- [TASK BRIEF]: Lines in the listing below that contain the string "astype" are to be found and copied.

►

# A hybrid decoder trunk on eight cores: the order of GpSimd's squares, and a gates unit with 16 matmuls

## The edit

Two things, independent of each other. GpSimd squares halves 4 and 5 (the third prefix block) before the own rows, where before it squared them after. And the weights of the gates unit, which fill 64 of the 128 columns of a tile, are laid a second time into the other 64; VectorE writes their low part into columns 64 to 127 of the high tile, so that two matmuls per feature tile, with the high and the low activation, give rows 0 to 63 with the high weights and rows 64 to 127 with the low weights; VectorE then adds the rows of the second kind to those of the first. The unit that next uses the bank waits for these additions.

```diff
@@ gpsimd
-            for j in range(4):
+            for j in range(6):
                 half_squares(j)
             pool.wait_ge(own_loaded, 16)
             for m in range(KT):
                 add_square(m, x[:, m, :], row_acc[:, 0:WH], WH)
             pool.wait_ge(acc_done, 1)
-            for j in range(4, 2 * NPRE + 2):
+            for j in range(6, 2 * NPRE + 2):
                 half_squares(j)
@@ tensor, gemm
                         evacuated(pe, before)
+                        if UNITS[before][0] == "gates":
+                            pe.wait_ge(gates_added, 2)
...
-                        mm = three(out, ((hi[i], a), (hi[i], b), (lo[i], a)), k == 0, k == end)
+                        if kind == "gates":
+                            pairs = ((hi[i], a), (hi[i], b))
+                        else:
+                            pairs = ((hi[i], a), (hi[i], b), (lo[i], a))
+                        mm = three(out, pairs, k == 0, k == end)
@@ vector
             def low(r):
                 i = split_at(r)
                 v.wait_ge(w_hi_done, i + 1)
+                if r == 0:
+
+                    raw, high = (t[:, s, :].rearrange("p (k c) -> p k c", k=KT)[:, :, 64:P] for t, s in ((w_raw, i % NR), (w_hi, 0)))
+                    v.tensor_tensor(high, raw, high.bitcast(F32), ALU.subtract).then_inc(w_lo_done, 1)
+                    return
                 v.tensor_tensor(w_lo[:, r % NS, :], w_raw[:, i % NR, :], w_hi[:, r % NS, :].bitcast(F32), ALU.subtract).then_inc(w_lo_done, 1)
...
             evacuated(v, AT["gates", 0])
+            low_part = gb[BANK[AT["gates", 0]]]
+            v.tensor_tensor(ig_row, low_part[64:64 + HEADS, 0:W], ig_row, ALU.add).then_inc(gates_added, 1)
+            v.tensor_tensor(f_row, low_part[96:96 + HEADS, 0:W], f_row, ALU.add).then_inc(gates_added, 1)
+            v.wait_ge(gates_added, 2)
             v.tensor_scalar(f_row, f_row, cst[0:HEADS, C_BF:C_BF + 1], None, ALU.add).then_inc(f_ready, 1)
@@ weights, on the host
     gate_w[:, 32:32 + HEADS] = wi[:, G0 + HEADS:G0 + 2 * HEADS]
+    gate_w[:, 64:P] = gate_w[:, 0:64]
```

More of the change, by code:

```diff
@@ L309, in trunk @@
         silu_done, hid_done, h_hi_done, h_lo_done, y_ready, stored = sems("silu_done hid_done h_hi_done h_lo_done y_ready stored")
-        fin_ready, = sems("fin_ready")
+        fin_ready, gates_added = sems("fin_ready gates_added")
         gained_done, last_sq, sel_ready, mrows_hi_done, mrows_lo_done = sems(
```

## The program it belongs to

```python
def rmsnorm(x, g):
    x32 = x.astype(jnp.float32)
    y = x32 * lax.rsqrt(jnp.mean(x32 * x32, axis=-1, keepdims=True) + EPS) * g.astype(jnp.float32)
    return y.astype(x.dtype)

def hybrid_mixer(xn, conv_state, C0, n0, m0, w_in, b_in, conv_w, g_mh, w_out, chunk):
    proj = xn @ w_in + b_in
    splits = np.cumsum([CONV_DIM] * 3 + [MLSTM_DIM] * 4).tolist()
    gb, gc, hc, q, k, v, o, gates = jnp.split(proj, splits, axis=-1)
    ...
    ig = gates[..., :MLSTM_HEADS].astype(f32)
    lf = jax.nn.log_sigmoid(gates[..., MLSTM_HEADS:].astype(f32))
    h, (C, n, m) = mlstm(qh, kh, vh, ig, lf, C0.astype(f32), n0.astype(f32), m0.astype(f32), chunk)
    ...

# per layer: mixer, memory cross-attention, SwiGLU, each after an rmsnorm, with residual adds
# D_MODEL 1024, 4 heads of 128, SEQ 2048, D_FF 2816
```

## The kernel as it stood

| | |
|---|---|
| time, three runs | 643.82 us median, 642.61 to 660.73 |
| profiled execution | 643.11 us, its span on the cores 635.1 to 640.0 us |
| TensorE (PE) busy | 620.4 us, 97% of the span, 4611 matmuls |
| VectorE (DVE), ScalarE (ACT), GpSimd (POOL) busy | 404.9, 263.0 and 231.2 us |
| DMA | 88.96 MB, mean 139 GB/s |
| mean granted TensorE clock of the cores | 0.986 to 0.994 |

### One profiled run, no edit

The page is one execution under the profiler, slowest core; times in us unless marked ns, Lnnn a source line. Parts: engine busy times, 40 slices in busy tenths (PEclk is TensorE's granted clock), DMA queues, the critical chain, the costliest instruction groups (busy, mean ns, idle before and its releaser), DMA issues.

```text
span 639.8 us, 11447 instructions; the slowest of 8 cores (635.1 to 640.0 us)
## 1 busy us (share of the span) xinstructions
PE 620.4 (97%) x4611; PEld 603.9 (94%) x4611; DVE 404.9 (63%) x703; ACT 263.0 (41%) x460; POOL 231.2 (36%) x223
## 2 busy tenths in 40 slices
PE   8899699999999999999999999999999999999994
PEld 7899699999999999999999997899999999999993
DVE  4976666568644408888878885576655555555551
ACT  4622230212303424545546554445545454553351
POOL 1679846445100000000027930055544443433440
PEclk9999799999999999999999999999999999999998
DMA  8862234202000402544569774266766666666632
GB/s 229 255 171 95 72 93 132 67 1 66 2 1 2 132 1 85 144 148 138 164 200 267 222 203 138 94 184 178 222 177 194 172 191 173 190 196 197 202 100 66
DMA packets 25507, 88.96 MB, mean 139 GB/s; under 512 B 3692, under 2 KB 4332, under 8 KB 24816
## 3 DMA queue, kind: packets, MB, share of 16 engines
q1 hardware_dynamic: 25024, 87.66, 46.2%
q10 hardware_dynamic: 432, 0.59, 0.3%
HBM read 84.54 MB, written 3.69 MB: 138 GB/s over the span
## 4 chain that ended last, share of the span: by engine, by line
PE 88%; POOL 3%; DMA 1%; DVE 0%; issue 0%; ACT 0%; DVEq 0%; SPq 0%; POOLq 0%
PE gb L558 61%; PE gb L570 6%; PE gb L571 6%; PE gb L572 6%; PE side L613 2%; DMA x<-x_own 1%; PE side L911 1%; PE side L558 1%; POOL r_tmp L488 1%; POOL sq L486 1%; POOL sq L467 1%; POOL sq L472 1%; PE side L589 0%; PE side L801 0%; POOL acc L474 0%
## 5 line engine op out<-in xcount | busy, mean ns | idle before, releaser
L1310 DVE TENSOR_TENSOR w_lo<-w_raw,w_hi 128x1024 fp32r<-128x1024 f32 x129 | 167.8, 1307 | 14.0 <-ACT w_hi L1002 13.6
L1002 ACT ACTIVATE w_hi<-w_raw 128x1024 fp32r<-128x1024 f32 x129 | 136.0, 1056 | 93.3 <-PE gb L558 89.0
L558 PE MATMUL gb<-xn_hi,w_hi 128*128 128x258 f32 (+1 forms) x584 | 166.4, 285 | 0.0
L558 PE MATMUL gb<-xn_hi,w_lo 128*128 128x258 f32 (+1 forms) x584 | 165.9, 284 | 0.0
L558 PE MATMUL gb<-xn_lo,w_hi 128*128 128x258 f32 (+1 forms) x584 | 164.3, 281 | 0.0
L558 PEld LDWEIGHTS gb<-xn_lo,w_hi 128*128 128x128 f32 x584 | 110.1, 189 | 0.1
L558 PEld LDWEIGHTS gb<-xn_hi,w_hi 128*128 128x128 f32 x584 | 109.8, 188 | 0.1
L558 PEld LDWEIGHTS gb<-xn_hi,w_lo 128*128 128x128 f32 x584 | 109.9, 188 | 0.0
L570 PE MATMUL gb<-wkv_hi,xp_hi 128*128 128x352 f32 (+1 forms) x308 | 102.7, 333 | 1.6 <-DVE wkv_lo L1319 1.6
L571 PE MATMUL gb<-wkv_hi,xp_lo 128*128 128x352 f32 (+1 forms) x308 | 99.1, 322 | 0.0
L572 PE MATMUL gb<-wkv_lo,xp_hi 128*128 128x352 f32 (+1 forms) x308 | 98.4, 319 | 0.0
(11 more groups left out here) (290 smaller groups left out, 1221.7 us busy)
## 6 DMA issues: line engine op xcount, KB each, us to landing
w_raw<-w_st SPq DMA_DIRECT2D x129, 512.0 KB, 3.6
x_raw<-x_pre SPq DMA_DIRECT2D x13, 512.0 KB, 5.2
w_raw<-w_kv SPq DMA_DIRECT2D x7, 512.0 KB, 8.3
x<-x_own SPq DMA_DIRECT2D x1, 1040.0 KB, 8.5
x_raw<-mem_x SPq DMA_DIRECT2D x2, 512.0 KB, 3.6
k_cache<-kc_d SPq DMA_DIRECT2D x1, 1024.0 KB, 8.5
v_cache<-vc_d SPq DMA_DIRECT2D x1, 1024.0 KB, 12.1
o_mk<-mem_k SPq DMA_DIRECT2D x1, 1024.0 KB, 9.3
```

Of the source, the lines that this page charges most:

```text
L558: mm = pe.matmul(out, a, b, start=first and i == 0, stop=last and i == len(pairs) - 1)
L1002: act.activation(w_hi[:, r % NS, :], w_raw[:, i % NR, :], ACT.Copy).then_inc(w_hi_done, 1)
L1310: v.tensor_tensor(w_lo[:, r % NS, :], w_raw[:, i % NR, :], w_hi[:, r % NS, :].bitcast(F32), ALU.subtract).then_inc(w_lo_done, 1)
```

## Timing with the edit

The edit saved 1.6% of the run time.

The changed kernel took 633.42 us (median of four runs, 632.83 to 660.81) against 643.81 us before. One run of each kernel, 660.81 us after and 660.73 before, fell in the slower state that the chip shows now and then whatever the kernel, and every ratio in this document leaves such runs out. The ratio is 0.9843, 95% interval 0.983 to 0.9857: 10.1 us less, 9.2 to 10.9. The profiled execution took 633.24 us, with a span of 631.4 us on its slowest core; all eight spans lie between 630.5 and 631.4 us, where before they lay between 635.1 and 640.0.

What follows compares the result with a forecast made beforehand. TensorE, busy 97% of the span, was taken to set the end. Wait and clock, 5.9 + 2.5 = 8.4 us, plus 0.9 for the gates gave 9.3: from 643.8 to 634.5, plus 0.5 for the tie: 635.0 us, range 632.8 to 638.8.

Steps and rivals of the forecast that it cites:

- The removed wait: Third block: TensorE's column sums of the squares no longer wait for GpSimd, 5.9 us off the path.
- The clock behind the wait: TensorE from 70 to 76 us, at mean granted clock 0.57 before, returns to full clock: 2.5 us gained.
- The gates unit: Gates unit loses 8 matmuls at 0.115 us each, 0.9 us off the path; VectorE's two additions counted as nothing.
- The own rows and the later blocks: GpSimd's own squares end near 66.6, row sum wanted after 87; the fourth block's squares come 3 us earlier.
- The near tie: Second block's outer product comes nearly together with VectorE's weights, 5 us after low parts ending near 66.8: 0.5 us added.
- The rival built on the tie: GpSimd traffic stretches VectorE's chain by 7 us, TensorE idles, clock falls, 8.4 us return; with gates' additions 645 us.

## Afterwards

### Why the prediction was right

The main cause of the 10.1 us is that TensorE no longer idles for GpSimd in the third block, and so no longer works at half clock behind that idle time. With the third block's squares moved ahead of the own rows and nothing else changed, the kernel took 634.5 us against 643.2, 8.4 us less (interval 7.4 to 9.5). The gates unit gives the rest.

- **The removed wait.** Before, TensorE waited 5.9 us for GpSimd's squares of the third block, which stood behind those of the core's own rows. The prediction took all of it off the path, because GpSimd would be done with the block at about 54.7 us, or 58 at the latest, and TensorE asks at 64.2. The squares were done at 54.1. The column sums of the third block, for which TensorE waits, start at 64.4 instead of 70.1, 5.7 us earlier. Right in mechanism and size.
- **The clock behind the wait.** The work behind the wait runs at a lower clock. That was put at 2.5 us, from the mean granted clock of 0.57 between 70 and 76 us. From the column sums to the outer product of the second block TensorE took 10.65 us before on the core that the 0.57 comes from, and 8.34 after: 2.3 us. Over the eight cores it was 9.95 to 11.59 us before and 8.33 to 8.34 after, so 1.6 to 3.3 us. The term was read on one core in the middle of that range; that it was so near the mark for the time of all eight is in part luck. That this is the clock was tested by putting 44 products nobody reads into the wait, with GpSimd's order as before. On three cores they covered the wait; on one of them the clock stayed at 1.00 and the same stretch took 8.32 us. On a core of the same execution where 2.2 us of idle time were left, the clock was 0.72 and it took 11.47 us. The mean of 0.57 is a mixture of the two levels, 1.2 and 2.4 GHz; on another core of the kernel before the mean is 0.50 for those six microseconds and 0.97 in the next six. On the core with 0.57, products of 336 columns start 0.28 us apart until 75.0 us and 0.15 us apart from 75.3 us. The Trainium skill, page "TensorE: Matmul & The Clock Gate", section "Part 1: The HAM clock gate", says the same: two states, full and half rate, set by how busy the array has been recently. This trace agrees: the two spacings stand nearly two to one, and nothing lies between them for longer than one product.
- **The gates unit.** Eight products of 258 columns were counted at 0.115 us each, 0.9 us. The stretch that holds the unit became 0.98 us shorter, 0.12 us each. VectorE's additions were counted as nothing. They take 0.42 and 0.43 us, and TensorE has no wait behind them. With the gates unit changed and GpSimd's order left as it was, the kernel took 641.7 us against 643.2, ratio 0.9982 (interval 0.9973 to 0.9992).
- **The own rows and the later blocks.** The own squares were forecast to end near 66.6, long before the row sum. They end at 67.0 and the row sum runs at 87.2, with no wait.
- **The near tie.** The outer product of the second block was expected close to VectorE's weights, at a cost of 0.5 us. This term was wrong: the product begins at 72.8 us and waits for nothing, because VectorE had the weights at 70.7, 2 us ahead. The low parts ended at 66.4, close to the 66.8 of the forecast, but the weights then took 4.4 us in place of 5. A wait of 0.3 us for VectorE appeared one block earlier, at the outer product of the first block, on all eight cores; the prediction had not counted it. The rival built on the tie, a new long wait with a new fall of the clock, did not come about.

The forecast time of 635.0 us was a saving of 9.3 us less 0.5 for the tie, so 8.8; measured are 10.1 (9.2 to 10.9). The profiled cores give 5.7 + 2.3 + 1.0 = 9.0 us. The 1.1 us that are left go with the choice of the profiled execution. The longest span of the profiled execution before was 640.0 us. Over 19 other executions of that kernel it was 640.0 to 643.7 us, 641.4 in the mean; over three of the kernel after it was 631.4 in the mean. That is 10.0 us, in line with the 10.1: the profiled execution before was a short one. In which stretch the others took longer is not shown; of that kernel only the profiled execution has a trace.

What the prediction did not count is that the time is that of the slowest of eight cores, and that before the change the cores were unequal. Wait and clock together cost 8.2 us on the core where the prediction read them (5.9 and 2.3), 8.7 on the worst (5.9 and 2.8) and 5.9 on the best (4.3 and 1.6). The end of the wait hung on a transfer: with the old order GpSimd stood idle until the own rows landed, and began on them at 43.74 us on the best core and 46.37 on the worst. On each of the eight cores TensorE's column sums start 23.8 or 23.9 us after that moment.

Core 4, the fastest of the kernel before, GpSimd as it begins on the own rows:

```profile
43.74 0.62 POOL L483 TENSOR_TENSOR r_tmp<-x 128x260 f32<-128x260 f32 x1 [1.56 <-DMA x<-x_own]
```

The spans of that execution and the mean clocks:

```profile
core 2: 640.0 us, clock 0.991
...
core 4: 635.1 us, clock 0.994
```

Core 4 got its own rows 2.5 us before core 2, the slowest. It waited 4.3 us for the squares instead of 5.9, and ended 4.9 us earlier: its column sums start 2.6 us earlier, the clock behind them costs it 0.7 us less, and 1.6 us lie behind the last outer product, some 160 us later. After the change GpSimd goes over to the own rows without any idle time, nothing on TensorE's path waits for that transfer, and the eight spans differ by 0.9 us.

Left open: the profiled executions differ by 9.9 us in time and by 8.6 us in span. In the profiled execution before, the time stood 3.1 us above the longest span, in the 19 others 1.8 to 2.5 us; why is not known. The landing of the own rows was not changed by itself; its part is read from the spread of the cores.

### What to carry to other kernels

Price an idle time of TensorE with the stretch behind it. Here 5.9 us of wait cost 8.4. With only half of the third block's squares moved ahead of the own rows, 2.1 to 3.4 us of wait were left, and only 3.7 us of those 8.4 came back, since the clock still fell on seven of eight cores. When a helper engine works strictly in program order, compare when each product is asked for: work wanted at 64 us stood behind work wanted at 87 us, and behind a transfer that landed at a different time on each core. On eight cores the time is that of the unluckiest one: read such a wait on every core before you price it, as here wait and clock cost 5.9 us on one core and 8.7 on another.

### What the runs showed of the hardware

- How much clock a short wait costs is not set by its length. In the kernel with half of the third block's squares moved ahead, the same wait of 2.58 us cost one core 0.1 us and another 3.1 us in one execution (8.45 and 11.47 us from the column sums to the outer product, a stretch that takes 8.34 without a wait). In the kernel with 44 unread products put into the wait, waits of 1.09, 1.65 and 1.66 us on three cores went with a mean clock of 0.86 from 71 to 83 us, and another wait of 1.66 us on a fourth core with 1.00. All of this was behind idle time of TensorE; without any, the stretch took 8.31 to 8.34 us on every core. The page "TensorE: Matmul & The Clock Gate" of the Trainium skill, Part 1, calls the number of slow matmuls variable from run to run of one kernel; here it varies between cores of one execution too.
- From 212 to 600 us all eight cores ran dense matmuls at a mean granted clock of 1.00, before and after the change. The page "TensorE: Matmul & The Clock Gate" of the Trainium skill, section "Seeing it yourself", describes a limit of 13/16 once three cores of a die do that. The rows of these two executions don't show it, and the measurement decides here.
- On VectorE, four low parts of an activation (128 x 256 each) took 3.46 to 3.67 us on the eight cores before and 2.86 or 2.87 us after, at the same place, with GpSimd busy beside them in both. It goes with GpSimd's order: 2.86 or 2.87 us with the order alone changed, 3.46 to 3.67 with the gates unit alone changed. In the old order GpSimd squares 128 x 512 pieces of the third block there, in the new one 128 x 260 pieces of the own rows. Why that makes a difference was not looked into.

◄

- [SOLVED PROBLEM]:
    x32 = x.astype(jnp.float32)
    y = x32 * lax.rsqrt(jnp.mean(x32 * x32, axis=-1, keepdims=True) + EPS) * g.astype(jnp.float32)
    return y.astype(x.dtype)
    ig = gates[..., :MLSTM_HEADS].astype(f32)
    lf = jax.nn.log_sigmoid(gates[..., MLSTM_HEADS:].astype(f32))
    h, (C, n, m) = mlstm(qh, kh, vh, ig, lf, C0.astype(f32), n0.astype(f32), m0.astype(f32), chunk)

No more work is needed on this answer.